_Brief_: All records below are to be set down exactly, each character intact.
START Entries supplied
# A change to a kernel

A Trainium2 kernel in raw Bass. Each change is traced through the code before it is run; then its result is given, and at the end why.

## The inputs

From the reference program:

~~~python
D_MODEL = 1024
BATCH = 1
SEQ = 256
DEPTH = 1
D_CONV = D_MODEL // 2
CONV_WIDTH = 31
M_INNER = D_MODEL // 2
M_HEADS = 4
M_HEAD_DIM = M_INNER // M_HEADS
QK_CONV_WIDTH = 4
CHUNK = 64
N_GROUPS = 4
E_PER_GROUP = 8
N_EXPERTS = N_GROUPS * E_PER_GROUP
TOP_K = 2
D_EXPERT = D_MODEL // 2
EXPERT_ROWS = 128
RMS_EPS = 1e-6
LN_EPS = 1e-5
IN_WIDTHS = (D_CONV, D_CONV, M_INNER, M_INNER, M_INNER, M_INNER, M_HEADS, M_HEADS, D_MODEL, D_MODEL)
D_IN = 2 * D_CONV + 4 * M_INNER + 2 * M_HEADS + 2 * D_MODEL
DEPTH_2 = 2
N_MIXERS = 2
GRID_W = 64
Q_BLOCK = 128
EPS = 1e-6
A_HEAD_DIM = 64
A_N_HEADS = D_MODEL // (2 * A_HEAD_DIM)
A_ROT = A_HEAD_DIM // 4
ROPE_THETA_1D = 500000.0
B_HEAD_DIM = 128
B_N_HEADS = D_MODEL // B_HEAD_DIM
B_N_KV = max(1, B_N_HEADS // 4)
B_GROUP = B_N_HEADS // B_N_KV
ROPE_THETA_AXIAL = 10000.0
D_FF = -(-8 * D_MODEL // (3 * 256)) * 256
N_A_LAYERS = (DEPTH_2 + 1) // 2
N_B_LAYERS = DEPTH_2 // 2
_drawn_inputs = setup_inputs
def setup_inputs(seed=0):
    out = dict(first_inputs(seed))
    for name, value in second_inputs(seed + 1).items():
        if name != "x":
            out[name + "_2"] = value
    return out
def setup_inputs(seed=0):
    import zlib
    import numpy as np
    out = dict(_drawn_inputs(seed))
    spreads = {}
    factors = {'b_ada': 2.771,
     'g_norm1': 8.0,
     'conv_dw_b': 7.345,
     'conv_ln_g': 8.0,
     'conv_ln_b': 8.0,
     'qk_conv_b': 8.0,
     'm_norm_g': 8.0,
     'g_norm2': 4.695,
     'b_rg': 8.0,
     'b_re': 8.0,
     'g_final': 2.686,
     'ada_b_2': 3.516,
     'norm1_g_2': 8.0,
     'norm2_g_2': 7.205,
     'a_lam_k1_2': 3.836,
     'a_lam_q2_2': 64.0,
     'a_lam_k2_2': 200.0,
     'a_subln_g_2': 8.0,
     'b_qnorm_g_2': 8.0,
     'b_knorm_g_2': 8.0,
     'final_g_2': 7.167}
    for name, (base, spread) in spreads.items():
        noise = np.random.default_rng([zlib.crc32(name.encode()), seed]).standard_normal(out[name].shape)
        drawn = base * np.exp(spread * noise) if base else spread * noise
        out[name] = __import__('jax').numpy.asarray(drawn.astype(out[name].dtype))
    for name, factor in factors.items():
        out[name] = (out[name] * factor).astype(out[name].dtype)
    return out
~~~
END Entries supplied
_Problem solution_:
# A change to a kernel

A Trainium2 kernel in raw Bass. Each change is traced through the code before it is run; then its result is given, and at the end why.

## The inputs

From the reference program:

~~~python
D_MODEL = 1024
BATCH = 1
SEQ = 256
DEPTH = 1
D_CONV = D_MODEL // 2
CONV_WIDTH = 31
M_INNER = D_MODEL // 2
M_HEADS = 4
M_HEAD_DIM = M_INNER // M_HEADS
QK_CONV_WIDTH = 4
CHUNK = 64
N_GROUPS = 4
E_PER_GROUP = 8
N_EXPERTS = N_GROUPS * E_PER_GROUP
TOP_K = 2
D_EXPERT = D_MODEL // 2
EXPERT_ROWS = 128
RMS_EPS = 1e-6
LN_EPS = 1e-5
IN_WIDTHS = (D_CONV, D_CONV, M_INNER, M_INNER, M_INNER, M_INNER, M_HEADS, M_HEADS, D_MODEL, D_MODEL)
D_IN = 2 * D_CONV + 4 * M_INNER + 2 * M_HEADS + 2 * D_MODEL
DEPTH_2 = 2
N_MIXERS = 2
GRID_W = 64
Q_BLOCK = 128
EPS = 1e-6
A_HEAD_DIM = 64
A_N_HEADS = D_MODEL // (2 * A_HEAD_DIM)
A_ROT = A_HEAD_DIM // 4
ROPE_THETA_1D = 500000.0
B_HEAD_DIM = 128
B_N_HEADS = D_MODEL // B_HEAD_DIM
B_N_KV = max(1, B_N_HEADS // 4)
B_GROUP = B_N_HEADS // B_N_KV
ROPE_THETA_AXIAL = 10000.0
D_FF = -(-8 * D_MODEL // (3 * 256)) * 256
N_A_LAYERS = (DEPTH_2 + 1) // 2
N_B_LAYERS = DEPTH_2 // 2
_drawn_inputs = setup_inputs
def setup_inputs(seed=0):
    out = dict(first_inputs(seed))
    for name, value in second_inputs(seed + 1).items():
        if name != "x":
            out[name + "_2"] = value
    return out
def setup_inputs(seed=0):
    import zlib
    import numpy as np
    out = dict(_drawn_inputs(seed))
    spreads = {}
    factors = {'b_ada': 2.771,
     'g_norm1': 8.0,
     'conv_dw_b': 7.345,
     'conv_ln_g': 8.0,
     'conv_ln_b': 8.0,
     'qk_conv_b': 8.0,
     'm_norm_g': 8.0,
     'g_norm2': 4.695,
     'b_rg': 8.0,
     'b_re': 8.0,
     'g_final': 2.686,
     'ada_b_2': 3.516,
     'norm1_g_2': 8.0,
     'norm2_g_2': 7.205,
     'a_lam_k1_2': 3.836,
     'a_lam_q2_2': 64.0,
     'a_lam_k2_2': 200.0,
     'a_subln_g_2': 8.0,
     'b_qnorm_g_2': 8.0,
     'b_knorm_g_2': 8.0,
     'final_g_2': 7.167}
    for name, (base, spread) in spreads.items():
        noise = np.random.default_rng([zlib.crc32(name.encode()), seed]).standard_normal(out[name].shape)
        drawn = base * np.exp(spread * noise) if base else spread * noise
        out[name] = __import__('jax').numpy.asarray(drawn.astype(out[name].dtype))
    for name, factor in factors.items():
        out[name] = (out[name] * factor).astype(out[name].dtype)
    return out
~~~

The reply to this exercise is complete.